[Entries taken from a collection]

-*-*-

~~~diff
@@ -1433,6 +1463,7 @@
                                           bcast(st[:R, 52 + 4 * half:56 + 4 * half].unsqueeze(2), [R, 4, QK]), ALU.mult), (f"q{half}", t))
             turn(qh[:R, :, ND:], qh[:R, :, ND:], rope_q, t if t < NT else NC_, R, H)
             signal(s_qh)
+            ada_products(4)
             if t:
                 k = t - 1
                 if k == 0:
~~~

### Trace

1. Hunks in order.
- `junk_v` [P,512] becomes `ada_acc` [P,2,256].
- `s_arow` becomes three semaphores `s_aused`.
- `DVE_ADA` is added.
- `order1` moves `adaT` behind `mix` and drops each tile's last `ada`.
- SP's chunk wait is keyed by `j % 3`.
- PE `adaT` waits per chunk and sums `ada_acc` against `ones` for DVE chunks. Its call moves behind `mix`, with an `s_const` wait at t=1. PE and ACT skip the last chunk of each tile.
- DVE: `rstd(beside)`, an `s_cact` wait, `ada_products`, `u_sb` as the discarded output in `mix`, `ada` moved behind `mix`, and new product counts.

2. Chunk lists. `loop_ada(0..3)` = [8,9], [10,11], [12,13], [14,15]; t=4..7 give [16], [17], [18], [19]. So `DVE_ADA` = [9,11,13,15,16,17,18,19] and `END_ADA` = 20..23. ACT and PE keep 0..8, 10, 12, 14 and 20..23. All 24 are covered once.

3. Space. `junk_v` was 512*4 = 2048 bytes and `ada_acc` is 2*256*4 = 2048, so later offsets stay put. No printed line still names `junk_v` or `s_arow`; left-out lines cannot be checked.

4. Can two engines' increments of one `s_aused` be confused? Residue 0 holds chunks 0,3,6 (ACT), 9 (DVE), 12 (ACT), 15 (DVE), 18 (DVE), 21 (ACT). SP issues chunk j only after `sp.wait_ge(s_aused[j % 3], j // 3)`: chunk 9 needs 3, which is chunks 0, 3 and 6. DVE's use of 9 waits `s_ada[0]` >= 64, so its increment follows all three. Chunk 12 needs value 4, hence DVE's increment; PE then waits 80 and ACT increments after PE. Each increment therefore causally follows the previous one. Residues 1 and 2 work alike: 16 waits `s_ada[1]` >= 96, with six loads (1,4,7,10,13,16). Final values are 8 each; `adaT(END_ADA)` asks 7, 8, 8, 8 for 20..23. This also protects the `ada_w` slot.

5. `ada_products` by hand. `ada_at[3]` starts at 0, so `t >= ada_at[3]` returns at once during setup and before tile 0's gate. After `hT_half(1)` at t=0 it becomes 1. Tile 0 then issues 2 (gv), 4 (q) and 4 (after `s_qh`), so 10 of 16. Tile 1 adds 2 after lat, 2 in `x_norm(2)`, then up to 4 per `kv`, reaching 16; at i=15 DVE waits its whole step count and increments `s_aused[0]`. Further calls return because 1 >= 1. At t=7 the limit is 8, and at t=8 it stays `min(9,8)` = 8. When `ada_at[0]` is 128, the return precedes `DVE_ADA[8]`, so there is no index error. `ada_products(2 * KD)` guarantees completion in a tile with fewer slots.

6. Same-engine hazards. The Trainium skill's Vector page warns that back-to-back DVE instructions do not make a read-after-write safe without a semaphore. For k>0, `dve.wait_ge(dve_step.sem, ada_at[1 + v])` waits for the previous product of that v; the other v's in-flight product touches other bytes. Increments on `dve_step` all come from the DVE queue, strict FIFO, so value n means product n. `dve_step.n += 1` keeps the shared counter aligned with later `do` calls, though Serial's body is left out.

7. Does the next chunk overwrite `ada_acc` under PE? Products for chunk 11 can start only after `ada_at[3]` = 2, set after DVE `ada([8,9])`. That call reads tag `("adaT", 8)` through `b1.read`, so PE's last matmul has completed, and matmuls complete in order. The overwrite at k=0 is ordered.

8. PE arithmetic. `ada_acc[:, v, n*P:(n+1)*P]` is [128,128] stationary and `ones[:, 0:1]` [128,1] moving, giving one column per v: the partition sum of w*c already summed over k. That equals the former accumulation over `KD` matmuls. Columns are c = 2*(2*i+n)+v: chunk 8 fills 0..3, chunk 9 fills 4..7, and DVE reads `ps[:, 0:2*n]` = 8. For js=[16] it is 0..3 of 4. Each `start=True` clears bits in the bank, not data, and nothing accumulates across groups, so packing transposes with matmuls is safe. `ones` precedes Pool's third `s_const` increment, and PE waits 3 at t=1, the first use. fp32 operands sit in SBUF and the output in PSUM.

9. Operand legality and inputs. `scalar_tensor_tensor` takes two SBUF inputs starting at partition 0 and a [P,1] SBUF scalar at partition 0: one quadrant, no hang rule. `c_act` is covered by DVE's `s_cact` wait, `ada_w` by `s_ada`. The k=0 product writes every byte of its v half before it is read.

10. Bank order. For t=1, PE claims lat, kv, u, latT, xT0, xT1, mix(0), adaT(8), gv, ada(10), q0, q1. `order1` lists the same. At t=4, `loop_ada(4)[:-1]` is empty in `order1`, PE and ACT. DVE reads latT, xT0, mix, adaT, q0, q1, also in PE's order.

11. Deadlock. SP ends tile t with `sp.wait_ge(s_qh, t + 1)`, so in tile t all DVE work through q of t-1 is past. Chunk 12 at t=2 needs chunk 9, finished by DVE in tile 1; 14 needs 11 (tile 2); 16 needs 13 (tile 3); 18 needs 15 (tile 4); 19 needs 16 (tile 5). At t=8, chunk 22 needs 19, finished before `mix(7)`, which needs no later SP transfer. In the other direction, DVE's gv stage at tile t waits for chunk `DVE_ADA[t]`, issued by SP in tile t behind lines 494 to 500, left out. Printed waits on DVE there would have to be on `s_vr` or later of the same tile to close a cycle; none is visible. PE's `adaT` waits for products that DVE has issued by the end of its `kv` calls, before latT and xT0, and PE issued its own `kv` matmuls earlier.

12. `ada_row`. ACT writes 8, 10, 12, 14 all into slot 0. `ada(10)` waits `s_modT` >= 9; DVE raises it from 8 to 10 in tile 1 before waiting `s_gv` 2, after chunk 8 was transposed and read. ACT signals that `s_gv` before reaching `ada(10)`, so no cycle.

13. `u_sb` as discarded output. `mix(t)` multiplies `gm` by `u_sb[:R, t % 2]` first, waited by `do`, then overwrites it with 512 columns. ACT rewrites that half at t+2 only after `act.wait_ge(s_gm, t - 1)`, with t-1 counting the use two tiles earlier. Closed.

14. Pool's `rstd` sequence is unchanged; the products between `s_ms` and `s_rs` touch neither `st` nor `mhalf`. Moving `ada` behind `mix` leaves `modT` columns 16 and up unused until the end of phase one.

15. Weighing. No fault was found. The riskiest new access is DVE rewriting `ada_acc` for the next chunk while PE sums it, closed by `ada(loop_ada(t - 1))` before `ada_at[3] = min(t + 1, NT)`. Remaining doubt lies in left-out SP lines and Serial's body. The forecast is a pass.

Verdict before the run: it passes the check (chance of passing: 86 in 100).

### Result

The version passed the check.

-*-*-

Each line above that contains "covered" must be copied out.

2. Chunk lists. `loop_ada(0..3)` = [8,9], [10,11], [12,13], [14,15]; t=4..7 give [16], [17], [18], [19]. So `DVE_ADA` = [9,11,13,15,16,17,18,19] and `END_ADA` = 20..23. ACT and PE keep 0..8, 10, 12, 14 and 20..23. All 24 are covered once.
9. Operand legality and inputs. `scalar_tensor_tensor` takes two SBUF inputs starting at partition 0 and a [P,1] SBUF scalar at partition 0: one quadrant, no hang rule. `c_act` is covered by DVE's `s_cact` wait, `ada_w` by `s_ada`. The k=0 product writes every byte of its v half before it is read.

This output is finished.